HOW TO COMPLETE THIS TASK:
Using the data beneath, show every line that includes the word "rearrange".

[[ SOURCE DATA open ]]

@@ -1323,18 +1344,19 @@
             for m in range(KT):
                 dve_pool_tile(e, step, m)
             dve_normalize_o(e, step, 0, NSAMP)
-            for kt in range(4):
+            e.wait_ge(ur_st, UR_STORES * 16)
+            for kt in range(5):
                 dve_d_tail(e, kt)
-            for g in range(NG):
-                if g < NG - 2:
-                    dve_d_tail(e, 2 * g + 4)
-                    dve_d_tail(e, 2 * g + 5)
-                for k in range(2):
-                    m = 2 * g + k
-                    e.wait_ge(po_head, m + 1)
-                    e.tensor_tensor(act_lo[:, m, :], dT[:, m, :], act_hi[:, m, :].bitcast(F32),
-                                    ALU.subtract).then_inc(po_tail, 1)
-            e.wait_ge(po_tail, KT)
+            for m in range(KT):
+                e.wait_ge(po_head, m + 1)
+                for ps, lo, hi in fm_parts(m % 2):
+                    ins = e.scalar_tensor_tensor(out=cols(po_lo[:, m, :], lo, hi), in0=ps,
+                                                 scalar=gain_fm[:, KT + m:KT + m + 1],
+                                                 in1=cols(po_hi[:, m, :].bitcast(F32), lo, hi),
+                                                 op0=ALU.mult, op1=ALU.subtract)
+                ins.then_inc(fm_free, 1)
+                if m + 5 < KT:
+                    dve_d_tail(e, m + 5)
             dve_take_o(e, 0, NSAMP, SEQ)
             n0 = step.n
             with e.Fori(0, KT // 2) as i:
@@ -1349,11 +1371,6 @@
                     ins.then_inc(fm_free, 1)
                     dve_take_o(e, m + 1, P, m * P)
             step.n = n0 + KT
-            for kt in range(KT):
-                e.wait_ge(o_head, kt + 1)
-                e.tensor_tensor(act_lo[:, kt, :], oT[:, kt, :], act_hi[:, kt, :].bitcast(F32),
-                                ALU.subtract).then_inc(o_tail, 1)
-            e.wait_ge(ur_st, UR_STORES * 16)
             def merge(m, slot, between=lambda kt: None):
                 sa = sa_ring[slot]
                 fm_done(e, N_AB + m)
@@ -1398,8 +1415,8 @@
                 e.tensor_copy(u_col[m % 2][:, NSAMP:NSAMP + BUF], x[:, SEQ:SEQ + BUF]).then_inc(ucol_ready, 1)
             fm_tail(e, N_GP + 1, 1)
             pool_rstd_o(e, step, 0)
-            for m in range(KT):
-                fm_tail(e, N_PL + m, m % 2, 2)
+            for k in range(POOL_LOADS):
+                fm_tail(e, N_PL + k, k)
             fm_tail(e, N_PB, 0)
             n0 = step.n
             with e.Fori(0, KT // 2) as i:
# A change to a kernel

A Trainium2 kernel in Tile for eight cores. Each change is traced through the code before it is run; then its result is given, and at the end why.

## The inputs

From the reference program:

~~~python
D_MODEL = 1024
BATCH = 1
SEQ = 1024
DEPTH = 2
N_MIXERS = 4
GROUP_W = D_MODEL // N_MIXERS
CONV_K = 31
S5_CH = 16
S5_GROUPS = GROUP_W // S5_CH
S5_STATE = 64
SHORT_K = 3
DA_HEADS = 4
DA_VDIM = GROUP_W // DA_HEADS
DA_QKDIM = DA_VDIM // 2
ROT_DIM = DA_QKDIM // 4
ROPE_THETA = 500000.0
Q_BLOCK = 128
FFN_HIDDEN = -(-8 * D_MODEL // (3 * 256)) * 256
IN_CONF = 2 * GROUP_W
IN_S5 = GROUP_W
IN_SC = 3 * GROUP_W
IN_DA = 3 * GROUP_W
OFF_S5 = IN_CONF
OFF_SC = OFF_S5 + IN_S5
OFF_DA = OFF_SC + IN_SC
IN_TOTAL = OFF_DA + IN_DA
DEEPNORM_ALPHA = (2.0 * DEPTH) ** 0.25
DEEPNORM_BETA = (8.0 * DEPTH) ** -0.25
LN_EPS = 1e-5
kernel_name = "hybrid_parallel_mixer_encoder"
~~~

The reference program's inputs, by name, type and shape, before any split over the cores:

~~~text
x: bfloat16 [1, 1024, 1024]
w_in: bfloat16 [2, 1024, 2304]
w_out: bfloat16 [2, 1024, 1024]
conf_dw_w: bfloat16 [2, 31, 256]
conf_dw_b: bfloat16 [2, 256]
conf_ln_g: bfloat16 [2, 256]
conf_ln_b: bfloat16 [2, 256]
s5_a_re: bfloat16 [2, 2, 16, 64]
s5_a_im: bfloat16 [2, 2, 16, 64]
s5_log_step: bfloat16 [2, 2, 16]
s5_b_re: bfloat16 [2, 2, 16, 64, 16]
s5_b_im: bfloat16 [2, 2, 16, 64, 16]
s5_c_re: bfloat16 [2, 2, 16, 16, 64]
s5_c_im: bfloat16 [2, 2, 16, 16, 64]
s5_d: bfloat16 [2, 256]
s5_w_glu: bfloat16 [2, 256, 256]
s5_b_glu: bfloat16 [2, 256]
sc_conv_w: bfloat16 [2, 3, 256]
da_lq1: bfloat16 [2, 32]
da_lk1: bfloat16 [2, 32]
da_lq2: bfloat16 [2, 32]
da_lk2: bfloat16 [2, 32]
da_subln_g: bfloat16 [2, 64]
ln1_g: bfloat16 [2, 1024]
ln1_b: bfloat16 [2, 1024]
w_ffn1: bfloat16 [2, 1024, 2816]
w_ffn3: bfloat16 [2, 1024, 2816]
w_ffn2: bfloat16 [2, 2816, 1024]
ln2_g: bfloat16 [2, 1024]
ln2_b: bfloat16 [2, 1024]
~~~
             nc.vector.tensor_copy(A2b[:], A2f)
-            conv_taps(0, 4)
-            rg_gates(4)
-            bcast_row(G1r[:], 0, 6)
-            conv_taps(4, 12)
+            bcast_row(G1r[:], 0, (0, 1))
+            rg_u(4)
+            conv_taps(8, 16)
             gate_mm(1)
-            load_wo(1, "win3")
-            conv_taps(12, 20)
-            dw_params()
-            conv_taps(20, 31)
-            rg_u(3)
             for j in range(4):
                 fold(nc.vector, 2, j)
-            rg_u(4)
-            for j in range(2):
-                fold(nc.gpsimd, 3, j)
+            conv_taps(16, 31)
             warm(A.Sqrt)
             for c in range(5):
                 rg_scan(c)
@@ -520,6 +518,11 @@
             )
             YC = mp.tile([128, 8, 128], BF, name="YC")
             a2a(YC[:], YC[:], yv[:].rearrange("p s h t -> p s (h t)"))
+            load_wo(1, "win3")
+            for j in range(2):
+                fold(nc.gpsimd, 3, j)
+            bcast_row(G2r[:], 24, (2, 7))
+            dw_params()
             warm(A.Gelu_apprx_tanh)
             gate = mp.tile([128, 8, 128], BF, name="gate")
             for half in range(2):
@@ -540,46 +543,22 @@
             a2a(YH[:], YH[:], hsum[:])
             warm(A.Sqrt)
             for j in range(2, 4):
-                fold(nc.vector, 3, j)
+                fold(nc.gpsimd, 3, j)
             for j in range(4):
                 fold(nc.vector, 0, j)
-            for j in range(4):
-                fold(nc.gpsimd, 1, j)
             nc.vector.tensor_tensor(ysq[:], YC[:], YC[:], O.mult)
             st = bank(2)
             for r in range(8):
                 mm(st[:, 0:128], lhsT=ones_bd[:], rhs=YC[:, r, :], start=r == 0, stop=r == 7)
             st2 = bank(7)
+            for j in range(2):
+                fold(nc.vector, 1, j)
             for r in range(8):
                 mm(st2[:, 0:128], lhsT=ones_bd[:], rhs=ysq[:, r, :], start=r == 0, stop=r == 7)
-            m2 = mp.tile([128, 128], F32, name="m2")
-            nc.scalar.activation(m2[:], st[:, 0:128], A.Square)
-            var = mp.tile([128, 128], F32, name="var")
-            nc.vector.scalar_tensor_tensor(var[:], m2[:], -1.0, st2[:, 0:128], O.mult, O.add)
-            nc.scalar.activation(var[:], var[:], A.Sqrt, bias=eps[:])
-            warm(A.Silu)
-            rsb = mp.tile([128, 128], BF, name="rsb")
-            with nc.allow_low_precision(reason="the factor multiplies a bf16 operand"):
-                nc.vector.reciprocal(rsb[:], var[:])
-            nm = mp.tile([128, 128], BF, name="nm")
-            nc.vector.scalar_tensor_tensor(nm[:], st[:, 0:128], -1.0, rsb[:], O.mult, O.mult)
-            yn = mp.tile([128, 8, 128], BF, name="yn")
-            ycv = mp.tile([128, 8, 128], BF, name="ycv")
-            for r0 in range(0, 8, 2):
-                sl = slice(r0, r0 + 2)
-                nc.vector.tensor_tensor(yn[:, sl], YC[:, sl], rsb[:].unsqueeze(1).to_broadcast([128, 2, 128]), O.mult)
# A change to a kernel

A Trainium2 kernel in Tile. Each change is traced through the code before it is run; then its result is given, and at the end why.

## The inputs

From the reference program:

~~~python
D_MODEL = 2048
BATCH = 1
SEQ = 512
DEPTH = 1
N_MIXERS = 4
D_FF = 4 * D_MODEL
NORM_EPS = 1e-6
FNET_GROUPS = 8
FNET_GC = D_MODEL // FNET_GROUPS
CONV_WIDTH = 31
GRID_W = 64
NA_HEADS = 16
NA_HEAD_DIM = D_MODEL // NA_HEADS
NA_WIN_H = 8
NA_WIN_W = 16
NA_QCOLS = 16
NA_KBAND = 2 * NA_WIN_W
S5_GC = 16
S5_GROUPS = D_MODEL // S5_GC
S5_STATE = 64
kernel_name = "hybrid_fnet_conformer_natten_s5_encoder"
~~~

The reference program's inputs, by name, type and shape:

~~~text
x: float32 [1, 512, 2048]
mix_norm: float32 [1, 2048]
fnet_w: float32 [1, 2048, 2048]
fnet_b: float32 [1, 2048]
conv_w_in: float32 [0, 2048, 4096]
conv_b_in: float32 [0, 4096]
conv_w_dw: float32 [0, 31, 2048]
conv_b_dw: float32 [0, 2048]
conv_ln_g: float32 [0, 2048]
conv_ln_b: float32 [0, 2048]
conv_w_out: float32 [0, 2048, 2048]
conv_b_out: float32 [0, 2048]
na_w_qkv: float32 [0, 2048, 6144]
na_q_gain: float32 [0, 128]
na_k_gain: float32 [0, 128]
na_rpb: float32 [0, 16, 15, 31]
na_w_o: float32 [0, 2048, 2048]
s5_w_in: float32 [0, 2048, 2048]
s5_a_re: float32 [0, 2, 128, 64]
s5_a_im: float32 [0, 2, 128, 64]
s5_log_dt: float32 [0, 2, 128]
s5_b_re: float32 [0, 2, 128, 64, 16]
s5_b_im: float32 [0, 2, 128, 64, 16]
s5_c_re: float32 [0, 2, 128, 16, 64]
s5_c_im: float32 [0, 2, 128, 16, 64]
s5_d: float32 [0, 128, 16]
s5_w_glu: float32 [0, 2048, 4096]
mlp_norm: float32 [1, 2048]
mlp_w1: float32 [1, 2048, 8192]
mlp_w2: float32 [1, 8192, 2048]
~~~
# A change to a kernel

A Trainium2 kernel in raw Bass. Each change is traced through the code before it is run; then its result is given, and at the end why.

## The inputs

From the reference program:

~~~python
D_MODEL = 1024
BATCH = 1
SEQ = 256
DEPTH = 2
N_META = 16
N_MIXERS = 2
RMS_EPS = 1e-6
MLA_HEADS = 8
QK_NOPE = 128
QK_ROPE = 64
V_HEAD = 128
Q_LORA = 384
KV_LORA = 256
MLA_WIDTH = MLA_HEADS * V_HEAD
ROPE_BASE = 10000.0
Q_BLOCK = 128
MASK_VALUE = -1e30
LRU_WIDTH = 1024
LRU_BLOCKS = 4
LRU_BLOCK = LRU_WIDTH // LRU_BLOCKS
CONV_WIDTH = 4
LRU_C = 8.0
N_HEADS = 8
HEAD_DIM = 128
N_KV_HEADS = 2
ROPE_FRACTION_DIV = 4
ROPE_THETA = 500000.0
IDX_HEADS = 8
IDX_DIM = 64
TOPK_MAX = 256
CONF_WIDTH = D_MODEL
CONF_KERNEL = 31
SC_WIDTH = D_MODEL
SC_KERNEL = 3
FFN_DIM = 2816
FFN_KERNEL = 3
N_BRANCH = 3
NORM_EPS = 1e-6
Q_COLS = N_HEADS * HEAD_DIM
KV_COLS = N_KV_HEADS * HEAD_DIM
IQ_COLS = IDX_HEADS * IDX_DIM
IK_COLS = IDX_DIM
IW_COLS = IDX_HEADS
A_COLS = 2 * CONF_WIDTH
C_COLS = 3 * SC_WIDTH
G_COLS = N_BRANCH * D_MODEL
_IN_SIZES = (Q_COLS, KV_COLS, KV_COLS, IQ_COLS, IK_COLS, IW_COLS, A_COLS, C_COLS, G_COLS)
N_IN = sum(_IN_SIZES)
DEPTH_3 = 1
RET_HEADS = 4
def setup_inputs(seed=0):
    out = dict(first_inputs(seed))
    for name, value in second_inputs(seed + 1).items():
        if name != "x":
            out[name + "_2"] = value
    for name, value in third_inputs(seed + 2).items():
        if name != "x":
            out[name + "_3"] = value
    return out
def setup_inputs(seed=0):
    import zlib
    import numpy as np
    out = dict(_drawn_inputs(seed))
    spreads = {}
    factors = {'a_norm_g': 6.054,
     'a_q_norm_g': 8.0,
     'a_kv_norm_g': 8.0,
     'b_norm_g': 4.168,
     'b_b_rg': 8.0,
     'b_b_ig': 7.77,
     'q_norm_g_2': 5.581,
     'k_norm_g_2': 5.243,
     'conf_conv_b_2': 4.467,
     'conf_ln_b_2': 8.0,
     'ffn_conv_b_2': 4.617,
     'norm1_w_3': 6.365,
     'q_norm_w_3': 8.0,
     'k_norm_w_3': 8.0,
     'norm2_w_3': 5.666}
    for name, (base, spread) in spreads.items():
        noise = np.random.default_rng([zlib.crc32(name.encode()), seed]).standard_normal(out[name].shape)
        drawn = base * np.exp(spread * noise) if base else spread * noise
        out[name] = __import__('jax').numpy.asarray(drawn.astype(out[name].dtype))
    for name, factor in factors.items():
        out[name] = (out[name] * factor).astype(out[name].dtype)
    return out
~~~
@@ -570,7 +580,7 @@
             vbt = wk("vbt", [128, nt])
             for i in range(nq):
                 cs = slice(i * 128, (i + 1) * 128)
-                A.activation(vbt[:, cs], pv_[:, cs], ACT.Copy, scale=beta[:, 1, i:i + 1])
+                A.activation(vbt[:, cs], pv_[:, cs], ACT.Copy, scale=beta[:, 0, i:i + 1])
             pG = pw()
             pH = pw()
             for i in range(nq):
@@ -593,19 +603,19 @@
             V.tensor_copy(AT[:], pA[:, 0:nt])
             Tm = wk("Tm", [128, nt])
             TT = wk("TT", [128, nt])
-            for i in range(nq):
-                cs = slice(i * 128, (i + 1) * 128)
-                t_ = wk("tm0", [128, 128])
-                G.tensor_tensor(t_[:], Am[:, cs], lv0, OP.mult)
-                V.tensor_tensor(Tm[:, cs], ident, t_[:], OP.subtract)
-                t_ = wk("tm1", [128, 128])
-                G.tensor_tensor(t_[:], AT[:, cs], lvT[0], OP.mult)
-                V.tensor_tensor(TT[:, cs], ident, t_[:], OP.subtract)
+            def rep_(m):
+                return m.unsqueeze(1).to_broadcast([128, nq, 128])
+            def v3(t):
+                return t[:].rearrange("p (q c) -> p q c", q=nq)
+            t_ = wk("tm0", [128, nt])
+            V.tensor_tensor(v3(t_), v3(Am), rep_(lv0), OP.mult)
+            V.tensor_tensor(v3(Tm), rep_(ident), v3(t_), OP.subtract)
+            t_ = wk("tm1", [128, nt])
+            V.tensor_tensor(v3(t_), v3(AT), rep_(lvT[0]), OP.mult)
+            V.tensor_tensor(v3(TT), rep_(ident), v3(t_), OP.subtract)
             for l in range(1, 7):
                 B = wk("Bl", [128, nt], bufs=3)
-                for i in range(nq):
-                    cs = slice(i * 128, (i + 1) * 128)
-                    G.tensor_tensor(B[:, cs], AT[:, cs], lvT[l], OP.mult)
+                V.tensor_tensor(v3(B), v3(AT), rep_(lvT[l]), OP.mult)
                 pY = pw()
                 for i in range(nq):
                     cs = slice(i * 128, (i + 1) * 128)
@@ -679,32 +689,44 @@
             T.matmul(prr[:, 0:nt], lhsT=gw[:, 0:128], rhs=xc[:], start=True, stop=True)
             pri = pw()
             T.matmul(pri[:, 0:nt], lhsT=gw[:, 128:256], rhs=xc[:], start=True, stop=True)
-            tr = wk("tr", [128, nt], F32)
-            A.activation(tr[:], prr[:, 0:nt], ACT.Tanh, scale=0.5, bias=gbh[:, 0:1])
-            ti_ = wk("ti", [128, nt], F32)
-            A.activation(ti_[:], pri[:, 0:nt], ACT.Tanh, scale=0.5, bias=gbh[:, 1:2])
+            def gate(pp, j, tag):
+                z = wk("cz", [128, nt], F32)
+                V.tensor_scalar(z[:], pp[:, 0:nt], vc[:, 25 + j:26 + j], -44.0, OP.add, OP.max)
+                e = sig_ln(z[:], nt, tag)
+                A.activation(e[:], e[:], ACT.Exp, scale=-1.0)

[[ SOURCE DATA closed ]]

THE COMPLETED TASK:
             a2a(YC[:], YC[:], yv[:].rearrange("p s h t -> p s (h t)"))
+                return t[:].rearrange("p (q c) -> p q c", q=nq)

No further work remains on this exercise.